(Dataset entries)

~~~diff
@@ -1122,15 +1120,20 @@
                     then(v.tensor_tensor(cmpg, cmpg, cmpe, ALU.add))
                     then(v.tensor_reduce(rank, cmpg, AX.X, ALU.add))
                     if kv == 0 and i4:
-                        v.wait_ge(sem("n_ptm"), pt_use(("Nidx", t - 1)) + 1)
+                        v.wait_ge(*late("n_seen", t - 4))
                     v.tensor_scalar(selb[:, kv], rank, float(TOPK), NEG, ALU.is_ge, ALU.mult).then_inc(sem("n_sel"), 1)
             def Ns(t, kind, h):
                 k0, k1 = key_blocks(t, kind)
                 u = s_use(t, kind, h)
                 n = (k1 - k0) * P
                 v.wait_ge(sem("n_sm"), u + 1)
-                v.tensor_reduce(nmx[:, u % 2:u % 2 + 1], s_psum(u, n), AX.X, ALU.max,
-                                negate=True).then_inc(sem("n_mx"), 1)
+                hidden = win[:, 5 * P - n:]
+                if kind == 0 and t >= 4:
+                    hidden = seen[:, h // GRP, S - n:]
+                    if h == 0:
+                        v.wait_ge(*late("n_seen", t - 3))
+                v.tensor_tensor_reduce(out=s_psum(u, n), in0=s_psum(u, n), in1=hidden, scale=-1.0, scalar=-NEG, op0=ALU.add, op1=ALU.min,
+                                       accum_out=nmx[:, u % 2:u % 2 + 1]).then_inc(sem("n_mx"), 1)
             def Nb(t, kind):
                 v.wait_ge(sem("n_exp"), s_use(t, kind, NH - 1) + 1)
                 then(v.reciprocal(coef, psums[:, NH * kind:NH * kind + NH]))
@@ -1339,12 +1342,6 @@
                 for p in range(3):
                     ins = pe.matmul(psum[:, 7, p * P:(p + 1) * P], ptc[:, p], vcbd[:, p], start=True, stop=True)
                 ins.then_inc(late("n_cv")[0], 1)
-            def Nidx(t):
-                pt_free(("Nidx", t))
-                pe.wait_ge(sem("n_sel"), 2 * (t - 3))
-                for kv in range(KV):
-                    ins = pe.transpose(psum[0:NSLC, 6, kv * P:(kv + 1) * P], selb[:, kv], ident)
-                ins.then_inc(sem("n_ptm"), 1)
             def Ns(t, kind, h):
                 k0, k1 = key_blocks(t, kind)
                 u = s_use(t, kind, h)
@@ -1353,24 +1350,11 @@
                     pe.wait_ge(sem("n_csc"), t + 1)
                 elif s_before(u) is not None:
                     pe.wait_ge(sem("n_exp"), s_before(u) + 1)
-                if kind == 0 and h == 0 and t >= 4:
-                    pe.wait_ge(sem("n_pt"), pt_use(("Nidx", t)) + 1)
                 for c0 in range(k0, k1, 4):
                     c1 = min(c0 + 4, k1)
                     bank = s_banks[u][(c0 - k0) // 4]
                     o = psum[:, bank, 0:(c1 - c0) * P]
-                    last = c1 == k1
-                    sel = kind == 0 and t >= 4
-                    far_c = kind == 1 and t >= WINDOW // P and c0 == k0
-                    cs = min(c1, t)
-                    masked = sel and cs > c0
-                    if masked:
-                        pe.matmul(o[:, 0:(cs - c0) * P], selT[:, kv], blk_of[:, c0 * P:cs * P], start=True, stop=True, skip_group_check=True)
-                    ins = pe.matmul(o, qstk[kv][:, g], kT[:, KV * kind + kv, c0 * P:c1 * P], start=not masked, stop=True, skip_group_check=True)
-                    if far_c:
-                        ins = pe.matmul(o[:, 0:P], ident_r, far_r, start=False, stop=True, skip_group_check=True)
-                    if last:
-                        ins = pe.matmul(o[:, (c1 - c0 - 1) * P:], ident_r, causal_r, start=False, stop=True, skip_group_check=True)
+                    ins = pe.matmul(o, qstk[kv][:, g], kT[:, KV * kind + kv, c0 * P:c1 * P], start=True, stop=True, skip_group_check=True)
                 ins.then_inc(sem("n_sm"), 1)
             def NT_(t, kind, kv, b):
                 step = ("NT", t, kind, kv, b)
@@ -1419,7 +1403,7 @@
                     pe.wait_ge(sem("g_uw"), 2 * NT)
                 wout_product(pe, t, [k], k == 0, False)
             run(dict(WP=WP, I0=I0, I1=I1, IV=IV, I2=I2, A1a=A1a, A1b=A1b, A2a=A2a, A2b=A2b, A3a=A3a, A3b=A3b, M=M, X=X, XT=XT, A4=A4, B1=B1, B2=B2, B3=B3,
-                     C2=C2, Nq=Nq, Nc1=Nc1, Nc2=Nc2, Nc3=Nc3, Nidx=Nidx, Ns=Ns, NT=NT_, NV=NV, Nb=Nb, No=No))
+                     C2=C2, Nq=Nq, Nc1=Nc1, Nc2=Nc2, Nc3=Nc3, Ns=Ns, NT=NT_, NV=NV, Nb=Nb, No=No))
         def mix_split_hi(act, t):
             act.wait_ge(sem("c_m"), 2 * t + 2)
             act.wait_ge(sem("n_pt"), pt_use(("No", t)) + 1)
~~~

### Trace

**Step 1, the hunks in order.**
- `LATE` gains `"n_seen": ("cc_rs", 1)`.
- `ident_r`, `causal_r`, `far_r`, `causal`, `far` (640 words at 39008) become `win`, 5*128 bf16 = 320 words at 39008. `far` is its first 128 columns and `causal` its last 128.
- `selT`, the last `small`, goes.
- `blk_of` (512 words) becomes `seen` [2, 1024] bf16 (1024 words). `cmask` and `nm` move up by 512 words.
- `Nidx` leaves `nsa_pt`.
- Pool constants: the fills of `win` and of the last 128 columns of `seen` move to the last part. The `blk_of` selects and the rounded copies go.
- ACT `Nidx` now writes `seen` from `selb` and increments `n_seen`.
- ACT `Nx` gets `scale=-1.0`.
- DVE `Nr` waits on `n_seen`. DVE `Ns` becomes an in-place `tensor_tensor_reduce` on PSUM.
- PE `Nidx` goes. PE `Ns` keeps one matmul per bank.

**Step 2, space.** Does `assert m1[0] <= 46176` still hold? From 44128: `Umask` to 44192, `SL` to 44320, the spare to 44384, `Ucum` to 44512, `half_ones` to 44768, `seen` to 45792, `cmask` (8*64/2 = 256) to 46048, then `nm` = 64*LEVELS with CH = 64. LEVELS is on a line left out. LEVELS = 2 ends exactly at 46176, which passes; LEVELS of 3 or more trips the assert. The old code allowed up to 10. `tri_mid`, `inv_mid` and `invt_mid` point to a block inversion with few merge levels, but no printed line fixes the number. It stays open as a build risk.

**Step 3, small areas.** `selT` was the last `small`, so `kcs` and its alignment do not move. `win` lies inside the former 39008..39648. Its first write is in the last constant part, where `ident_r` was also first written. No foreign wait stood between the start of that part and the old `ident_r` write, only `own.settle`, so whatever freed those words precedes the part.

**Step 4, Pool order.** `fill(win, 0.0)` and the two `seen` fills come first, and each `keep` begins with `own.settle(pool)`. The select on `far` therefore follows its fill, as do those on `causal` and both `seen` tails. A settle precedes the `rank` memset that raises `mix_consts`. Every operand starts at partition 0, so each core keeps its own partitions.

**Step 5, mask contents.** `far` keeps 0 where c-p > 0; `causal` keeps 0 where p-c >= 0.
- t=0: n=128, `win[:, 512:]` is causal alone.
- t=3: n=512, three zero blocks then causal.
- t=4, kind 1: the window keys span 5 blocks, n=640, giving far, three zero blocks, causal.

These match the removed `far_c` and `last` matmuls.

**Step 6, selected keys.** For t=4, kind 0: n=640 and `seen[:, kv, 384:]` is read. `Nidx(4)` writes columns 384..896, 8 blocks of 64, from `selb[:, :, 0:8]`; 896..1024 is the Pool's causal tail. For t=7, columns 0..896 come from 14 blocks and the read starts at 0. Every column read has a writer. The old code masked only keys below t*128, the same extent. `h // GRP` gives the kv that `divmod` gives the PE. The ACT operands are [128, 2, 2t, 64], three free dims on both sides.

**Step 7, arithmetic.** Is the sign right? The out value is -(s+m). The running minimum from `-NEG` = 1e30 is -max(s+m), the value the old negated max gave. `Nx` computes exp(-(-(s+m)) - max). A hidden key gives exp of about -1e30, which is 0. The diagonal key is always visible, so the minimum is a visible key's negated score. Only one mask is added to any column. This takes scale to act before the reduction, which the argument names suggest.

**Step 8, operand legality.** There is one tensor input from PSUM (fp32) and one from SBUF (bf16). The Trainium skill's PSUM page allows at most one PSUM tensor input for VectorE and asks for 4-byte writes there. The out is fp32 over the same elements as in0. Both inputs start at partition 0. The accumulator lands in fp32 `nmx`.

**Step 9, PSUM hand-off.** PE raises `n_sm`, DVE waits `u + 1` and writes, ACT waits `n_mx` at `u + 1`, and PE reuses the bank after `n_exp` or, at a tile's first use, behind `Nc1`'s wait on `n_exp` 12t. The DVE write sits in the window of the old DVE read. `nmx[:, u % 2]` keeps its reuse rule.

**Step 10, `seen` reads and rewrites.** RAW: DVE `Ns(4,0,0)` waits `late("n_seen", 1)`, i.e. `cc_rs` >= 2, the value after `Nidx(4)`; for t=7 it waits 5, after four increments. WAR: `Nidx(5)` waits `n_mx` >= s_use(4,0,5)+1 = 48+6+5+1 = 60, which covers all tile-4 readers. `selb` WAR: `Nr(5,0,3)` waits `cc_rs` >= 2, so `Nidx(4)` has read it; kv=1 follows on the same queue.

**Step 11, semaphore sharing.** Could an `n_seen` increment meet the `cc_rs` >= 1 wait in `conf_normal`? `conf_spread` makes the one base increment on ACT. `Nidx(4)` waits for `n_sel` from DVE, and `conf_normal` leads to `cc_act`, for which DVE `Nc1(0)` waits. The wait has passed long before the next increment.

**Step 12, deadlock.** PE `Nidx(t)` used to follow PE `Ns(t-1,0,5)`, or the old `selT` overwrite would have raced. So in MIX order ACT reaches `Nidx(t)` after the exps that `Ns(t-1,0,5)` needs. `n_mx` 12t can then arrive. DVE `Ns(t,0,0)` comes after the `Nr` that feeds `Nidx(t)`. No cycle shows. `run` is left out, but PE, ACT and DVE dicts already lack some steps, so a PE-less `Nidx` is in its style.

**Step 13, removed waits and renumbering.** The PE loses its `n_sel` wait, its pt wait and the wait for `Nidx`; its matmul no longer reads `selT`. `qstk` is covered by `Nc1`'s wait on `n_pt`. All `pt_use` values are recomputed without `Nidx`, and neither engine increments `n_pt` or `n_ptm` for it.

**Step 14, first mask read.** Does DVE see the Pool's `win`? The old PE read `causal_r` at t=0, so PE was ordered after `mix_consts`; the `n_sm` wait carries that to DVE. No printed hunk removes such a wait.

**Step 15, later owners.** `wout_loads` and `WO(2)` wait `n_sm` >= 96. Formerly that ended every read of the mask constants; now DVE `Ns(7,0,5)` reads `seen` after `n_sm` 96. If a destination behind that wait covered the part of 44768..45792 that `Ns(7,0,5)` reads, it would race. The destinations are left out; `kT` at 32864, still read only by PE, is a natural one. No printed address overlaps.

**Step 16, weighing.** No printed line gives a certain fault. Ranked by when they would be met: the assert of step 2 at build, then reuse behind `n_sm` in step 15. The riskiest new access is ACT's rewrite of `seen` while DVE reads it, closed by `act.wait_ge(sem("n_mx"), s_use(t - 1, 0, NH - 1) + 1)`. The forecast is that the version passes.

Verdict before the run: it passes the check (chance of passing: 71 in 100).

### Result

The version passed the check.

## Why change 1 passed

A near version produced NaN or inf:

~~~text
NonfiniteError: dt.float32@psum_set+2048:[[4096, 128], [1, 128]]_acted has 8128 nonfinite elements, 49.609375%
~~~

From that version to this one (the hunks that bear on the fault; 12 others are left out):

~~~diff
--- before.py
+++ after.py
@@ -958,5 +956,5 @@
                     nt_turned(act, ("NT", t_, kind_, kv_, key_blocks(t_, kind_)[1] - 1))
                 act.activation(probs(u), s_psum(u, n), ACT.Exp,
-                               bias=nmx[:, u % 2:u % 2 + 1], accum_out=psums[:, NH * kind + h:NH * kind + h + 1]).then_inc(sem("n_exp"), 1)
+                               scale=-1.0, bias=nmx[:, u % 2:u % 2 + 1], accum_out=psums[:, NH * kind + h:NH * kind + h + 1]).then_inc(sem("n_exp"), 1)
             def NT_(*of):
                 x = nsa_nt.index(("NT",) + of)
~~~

_EXERCISE REQUIREMENTS_.
Of all the entries above, output exactly the lines between the one holding "is causal alone." and the one holding "its reuse rule.", inclusive.

_WRITTEN SOLUTION_.
- t=0: n=128, `win[:, 512:]` is causal alone.
- t=3: n=512, three zero blocks then causal.
- t=4, kind 1: the window keys span 5 blocks, n=640, giving far, three zero blocks, causal.

These match the removed `far_c` and `last` matmuls.

**Step 6, selected keys.** For t=4, kind 0: n=640 and `seen[:, kv, 384:]` is read. `Nidx(4)` writes columns 384..896, 8 blocks of 64, from `selb[:, :, 0:8]`; 896..1024 is the Pool's causal tail. For t=7, columns 0..896 come from 14 blocks and the read starts at 0. Every column read has a writer. The old code masked only keys below t*128, the same extent. `h // GRP` gives the kv that `divmod` gives the PE. The ACT operands are [128, 2, 2t, 64], three free dims on both sides.

**Step 7, arithmetic.** Is the sign right? The out value is -(s+m). The running minimum from `-NEG` = 1e30 is -max(s+m), the value the old negated max gave. `Nx` computes exp(-(-(s+m)) - max). A hidden key gives exp of about -1e30, which is 0. The diagonal key is always visible, so the minimum is a visible key's negated score. Only one mask is added to any column. This takes scale to act before the reduction, which the argument names suggest.

**Step 8, operand legality.** There is one tensor input from PSUM (fp32) and one from SBUF (bf16). The Trainium skill's PSUM page allows at most one PSUM tensor input for VectorE and asks for 4-byte writes there. The out is fp32 over the same elements as in0. Both inputs start at partition 0. The accumulator lands in fp32 `nmx`.

**Step 9, PSUM hand-off.** PE raises `n_sm`, DVE waits `u + 1` and writes, ACT waits `n_mx` at `u + 1`, and PE reuses the bank after `n_exp` or, at a tile's first use, behind `Nc1`'s wait on `n_exp` 12t. The DVE write sits in the window of the old DVE read. `nmx[:, u % 2]` keeps its reuse rule.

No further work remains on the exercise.